* [Exercise prompt] Every line in the listing below that holds the word "does" should be returned.

* [The data]
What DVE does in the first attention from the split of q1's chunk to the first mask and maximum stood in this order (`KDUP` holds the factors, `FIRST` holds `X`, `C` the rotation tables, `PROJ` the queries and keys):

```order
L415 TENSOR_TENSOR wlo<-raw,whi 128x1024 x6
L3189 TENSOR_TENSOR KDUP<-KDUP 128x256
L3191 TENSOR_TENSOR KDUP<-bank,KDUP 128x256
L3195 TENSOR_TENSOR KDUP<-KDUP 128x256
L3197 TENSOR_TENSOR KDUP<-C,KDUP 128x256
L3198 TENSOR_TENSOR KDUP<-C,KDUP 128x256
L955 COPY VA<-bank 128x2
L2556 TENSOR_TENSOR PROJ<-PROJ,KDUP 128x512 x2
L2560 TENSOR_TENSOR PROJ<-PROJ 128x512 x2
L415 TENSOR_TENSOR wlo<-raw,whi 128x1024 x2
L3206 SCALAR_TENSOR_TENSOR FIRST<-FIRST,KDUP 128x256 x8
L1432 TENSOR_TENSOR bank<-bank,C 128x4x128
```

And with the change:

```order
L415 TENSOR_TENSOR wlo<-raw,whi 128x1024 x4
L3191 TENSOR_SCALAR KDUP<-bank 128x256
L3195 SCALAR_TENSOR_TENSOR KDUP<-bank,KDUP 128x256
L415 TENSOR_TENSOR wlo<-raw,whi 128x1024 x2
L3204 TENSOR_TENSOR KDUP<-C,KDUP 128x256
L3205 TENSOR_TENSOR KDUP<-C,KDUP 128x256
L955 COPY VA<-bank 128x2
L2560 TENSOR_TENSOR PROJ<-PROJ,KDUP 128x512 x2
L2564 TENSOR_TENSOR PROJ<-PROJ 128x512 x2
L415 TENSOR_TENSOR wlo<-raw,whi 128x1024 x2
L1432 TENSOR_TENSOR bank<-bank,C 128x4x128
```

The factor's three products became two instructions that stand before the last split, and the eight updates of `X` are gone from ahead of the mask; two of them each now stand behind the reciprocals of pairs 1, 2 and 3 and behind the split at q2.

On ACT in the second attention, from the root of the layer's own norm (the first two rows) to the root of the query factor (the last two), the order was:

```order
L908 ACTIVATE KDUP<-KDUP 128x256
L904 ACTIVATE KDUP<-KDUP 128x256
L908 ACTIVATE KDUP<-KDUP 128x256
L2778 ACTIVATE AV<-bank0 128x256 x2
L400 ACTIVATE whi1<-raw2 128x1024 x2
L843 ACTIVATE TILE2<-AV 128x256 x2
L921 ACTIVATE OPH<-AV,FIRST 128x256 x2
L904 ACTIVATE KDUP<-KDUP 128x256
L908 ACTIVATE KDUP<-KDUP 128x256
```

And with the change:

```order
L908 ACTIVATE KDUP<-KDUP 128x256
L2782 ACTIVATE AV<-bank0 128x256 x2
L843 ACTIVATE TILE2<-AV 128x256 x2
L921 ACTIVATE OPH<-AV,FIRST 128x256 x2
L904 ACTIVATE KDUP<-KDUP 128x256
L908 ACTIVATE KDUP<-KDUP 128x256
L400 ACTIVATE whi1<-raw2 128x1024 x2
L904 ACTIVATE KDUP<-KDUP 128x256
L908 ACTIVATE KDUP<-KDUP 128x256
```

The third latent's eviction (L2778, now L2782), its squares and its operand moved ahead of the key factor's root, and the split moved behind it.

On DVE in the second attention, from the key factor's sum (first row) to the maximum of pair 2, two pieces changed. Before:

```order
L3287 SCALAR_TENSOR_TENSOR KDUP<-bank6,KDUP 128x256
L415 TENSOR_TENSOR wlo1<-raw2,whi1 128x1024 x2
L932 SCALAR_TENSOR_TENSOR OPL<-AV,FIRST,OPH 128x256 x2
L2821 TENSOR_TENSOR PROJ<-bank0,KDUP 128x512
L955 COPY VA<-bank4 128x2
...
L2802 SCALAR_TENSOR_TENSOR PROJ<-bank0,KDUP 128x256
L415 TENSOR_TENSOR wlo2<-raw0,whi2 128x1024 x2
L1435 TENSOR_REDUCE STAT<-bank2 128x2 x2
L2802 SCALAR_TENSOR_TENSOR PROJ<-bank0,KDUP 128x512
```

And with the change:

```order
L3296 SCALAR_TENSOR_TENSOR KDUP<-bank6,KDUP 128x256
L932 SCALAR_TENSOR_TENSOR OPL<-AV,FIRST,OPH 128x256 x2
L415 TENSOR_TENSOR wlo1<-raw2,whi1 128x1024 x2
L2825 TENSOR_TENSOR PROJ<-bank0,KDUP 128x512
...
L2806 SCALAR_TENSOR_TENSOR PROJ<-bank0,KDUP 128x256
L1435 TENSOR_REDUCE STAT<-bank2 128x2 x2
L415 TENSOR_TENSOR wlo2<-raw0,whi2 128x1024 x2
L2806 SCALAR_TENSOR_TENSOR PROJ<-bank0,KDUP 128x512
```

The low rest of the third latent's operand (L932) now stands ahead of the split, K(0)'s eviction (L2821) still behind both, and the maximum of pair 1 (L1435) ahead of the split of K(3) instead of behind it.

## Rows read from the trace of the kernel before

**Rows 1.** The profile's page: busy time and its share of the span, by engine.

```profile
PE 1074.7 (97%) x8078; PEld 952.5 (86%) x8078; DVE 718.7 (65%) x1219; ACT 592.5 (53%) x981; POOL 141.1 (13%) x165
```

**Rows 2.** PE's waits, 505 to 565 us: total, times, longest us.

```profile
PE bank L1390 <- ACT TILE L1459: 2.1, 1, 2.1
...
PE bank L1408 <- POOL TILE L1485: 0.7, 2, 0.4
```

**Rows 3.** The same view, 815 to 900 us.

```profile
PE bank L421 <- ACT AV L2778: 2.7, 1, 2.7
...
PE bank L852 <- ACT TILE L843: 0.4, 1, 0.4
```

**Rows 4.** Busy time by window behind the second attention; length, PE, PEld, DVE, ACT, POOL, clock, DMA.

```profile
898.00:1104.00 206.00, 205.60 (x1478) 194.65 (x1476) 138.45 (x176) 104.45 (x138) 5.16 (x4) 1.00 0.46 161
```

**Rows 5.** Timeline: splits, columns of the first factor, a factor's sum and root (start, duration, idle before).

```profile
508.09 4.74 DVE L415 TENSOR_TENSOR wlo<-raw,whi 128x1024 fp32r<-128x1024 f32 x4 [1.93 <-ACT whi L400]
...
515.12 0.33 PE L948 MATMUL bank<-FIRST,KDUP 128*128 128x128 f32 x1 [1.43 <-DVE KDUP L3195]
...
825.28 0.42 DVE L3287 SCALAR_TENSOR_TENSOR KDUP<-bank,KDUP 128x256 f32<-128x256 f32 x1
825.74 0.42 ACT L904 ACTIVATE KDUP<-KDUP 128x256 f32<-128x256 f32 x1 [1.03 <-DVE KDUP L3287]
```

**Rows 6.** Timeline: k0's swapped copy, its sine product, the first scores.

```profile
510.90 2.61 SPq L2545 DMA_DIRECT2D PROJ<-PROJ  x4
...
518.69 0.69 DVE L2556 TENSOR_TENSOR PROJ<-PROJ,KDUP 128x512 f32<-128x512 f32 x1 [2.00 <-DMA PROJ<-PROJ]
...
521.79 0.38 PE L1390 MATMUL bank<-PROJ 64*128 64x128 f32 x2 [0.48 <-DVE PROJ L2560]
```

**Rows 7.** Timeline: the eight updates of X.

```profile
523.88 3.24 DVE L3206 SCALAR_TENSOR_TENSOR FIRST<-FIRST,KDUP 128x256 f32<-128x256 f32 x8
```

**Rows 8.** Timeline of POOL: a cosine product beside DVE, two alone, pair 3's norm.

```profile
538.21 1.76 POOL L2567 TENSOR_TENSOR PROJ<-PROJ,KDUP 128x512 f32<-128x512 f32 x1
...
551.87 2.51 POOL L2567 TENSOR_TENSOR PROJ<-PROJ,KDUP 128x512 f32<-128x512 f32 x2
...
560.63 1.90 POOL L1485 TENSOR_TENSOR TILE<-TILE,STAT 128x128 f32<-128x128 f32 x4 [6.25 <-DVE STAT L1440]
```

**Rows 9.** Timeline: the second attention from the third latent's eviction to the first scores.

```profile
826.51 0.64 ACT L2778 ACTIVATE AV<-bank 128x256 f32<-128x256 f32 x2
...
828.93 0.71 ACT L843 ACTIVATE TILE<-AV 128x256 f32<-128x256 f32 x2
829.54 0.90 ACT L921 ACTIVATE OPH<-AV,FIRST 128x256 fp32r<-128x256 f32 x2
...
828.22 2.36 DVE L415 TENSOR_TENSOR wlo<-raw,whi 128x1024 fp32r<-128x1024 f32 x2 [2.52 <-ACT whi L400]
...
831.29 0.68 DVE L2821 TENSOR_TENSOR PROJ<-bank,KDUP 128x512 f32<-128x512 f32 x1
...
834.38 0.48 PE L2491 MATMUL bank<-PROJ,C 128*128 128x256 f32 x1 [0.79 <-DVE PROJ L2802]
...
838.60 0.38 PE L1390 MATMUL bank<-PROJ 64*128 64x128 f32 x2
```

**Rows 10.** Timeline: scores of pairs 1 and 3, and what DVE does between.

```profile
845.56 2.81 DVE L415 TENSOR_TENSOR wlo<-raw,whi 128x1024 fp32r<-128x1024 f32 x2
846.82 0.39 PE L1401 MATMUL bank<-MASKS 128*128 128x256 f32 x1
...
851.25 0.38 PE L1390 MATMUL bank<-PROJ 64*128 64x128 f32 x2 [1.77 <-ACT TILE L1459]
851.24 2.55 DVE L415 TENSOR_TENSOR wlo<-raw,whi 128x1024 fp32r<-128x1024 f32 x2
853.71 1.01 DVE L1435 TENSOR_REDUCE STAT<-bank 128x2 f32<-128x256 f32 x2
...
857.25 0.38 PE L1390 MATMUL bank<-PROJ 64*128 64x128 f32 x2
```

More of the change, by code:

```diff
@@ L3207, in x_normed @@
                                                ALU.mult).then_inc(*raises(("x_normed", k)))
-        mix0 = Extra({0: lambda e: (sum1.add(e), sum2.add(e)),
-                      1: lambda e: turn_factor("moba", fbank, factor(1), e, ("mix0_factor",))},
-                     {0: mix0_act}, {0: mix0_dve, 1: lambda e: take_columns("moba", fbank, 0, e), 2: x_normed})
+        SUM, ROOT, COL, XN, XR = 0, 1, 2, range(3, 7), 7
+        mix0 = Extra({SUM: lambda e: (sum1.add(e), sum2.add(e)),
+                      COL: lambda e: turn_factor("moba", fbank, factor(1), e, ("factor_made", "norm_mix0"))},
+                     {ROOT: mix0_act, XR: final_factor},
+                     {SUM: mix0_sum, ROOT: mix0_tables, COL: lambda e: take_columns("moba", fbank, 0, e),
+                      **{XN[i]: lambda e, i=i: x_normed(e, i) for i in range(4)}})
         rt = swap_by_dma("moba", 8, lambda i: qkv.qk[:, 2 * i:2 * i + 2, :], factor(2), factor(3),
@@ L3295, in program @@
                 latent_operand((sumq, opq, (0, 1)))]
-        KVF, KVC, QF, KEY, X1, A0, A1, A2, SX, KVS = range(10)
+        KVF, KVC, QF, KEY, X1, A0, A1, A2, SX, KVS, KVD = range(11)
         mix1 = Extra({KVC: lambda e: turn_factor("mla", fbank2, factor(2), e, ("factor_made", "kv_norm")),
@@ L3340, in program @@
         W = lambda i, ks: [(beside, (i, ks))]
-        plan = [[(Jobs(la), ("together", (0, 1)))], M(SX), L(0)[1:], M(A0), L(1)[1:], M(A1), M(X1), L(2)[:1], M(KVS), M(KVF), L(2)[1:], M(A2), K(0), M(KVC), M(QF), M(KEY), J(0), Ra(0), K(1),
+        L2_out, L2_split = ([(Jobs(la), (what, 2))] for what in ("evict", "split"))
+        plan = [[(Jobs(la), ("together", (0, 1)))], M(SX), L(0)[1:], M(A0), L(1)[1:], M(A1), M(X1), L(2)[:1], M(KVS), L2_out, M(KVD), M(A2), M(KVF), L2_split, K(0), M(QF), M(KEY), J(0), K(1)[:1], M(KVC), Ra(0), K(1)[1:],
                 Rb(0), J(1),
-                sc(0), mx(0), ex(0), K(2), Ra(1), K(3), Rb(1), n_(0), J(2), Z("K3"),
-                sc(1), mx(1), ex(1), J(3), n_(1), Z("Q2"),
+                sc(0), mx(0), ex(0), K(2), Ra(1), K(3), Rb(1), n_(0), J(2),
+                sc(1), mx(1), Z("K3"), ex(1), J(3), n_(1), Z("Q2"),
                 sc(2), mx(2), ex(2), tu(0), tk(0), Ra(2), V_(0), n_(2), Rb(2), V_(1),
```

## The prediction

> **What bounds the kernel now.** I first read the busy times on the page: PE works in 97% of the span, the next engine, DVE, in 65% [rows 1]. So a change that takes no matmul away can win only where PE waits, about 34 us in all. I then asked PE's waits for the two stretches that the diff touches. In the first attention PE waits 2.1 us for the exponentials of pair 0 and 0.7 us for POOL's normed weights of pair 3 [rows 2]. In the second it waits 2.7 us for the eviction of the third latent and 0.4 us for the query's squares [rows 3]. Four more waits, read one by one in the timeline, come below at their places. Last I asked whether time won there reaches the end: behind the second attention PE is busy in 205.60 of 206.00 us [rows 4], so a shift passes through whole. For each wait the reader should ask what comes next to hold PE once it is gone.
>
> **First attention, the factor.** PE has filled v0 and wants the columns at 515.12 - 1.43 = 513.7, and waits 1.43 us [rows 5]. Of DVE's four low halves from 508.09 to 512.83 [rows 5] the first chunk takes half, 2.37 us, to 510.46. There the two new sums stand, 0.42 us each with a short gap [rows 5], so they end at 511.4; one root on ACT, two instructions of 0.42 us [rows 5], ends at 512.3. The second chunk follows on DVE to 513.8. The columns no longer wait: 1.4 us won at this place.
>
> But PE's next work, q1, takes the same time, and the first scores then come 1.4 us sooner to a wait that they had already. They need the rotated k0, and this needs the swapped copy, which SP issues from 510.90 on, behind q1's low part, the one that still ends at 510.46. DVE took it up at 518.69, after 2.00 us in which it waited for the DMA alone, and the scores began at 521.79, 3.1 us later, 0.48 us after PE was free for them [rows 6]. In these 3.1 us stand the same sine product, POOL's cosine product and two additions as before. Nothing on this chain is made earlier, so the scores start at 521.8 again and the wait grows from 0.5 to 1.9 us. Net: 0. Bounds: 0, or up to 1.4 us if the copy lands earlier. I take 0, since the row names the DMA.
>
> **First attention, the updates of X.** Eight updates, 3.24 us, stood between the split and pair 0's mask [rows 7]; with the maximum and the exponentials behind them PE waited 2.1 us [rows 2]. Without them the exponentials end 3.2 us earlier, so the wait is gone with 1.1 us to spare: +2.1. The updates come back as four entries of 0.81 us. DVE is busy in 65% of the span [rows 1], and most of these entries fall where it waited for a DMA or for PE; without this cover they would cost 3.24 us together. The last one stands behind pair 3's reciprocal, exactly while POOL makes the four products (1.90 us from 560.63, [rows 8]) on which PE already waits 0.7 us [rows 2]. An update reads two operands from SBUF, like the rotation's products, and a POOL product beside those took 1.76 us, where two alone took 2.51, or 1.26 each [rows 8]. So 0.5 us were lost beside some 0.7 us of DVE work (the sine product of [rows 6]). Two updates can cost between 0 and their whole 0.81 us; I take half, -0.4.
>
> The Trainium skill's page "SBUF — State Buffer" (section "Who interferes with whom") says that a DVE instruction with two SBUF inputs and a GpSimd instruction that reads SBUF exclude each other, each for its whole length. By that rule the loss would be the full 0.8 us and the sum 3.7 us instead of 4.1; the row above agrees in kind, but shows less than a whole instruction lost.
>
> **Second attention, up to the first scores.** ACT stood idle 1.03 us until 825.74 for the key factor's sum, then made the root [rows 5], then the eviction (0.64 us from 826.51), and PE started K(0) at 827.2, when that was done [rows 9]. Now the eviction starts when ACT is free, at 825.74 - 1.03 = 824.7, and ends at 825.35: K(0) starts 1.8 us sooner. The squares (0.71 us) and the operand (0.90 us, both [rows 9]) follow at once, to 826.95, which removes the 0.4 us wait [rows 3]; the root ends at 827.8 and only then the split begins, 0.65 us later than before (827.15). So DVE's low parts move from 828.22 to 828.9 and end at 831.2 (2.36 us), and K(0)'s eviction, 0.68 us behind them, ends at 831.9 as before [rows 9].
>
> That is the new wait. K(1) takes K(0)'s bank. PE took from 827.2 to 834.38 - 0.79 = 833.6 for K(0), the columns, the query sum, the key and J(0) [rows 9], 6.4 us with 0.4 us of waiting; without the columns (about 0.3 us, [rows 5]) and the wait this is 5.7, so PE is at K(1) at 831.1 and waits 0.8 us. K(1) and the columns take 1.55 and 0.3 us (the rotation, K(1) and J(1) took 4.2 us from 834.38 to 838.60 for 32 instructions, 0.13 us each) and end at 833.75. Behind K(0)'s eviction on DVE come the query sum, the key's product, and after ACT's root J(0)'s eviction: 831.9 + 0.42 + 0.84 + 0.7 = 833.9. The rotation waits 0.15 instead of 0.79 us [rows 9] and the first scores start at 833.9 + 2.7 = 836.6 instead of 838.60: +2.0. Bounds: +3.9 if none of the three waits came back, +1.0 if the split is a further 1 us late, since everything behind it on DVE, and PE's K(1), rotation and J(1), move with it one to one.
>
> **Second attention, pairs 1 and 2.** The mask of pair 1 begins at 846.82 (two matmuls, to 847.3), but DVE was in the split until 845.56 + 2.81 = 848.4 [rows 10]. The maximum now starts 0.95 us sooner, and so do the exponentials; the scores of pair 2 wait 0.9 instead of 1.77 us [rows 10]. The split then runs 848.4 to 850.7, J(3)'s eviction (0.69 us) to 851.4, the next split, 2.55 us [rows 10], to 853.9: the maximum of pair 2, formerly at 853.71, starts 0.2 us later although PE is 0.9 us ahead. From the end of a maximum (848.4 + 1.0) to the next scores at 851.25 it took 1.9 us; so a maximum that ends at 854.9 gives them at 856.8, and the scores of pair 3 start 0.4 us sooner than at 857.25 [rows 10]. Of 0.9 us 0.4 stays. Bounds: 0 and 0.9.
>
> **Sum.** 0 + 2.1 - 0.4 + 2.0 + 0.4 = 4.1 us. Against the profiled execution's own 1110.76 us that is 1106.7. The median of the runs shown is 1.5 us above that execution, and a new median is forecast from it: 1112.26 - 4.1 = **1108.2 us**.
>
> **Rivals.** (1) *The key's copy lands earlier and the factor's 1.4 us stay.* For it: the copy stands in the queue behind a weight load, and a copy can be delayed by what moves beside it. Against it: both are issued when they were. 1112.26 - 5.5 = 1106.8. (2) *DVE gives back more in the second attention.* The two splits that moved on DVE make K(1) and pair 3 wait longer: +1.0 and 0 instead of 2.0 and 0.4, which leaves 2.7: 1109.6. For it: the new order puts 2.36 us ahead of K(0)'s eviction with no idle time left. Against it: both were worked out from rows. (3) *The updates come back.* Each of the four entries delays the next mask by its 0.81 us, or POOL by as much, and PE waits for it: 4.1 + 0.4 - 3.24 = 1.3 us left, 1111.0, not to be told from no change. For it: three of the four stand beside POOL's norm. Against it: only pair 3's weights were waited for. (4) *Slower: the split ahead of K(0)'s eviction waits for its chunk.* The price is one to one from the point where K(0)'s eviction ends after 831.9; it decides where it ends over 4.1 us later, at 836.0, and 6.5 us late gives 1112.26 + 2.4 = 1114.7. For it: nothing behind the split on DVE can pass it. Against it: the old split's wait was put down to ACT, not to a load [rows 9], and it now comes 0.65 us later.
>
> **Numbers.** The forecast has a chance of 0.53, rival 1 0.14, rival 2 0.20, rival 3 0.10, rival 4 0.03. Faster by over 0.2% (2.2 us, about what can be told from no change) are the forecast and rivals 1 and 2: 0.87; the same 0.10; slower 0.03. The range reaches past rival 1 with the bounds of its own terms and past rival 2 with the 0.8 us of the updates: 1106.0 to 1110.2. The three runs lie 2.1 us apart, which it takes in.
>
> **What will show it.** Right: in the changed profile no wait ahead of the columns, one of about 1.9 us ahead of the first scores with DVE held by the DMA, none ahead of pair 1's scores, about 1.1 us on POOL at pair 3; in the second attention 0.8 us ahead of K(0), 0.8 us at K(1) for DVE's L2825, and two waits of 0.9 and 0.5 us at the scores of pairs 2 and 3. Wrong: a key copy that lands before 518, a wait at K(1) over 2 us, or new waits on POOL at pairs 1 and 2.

* [Output of the task]
What DVE does in the first attention from the split of q1's chunk to the first mask and maximum stood in this order (`KDUP` holds the factors, `FIRST` holds `X`, `C` the rotation tables, `PROJ` the queries and keys):
**Rows 10.** Timeline: scores of pairs 1 and 3, and what DVE does between.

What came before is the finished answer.